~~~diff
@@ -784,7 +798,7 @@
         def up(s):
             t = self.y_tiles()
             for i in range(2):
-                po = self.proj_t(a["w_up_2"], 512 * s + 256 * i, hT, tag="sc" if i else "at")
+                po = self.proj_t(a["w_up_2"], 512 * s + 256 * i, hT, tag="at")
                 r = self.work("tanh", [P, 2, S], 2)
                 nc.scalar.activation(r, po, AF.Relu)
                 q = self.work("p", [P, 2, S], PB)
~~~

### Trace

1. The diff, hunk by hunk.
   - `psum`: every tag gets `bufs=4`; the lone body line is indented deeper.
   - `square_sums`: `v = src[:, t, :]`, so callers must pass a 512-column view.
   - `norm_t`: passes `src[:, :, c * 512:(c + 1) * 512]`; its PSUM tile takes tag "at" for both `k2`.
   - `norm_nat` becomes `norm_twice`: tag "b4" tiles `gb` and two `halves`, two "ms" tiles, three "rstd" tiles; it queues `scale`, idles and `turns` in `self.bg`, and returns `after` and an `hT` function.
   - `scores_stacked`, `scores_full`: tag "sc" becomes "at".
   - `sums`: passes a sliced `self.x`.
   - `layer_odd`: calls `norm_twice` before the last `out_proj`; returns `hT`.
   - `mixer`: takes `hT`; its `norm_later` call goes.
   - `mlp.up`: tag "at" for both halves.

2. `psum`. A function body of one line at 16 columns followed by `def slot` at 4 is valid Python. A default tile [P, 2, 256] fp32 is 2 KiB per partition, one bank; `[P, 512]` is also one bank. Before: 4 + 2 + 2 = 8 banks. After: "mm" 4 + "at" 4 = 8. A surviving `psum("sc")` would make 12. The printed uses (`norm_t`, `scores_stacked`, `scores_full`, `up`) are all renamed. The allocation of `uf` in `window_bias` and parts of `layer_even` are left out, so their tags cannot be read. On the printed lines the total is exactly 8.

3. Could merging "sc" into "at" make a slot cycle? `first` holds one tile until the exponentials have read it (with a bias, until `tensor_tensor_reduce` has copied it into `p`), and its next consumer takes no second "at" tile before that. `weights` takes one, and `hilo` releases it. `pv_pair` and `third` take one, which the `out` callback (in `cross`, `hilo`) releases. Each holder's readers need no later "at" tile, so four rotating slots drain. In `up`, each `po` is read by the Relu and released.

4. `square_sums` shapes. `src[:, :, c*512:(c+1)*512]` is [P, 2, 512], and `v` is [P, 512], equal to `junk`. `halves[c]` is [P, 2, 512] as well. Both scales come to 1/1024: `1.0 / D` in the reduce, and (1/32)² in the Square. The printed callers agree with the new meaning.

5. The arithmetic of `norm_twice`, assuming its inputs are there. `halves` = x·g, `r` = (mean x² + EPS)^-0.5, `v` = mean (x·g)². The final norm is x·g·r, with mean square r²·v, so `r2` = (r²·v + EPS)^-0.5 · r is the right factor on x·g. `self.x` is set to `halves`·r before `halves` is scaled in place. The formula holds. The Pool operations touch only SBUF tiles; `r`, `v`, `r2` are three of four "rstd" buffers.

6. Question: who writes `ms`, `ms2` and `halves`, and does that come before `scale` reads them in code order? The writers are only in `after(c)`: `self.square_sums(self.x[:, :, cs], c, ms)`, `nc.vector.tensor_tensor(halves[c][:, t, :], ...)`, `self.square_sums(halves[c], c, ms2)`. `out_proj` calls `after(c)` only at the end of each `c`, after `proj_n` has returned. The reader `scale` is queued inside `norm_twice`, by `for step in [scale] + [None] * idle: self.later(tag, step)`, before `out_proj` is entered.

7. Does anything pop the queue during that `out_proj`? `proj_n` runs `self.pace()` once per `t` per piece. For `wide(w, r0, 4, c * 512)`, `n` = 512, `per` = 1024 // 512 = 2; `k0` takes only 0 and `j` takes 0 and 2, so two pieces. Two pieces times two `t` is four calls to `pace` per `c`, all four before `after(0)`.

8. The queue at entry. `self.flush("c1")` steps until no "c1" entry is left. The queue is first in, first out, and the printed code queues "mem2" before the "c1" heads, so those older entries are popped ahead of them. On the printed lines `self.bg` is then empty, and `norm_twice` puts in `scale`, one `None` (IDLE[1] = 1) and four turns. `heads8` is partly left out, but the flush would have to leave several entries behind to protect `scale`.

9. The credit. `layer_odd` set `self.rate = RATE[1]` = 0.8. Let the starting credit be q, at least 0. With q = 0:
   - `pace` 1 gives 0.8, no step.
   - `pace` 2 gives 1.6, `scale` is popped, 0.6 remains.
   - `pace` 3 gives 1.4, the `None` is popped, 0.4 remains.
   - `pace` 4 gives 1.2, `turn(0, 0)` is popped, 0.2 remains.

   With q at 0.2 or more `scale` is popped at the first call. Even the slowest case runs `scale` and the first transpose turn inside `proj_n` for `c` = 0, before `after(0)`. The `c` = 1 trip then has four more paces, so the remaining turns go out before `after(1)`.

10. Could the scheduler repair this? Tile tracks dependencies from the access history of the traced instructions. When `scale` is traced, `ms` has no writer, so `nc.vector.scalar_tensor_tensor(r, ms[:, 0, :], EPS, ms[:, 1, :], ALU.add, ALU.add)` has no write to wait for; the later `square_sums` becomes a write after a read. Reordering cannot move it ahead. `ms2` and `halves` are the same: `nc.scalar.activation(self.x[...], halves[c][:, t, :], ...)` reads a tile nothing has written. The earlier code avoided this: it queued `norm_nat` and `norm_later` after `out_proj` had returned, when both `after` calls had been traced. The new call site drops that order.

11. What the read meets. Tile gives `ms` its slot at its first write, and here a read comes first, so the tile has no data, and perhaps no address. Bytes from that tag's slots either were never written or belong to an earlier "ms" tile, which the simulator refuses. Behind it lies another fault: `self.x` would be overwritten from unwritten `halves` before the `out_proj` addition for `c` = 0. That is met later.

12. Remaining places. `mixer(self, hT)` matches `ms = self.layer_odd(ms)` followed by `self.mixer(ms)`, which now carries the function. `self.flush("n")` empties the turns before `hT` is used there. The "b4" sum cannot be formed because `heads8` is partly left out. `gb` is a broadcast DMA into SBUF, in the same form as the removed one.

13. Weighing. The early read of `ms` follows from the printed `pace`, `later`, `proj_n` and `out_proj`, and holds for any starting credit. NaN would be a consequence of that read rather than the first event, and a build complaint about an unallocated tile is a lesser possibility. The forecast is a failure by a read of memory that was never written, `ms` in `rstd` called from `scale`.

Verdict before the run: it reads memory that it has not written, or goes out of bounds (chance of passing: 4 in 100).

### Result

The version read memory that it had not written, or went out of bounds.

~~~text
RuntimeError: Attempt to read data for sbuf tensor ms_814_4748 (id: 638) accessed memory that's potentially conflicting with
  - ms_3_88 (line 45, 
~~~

• [Work order]: The stretch of entries above that starts with the line containing "is indented deeper." and goes on through the line containing "512:(c + 1)" is to be transcribed exactly, and no other line is to be transcribed.

• [Written solution]:
   - `psum`: every tag gets `bufs=4`; the lone body line is indented deeper.
   - `square_sums`: `v = src[:, t, :]`, so callers must pass a 512-column view.
   - `norm_t`: passes `src[:, :, c * 512:(c + 1) * 512]`; its PSUM tile takes tag "at" for both `k2`.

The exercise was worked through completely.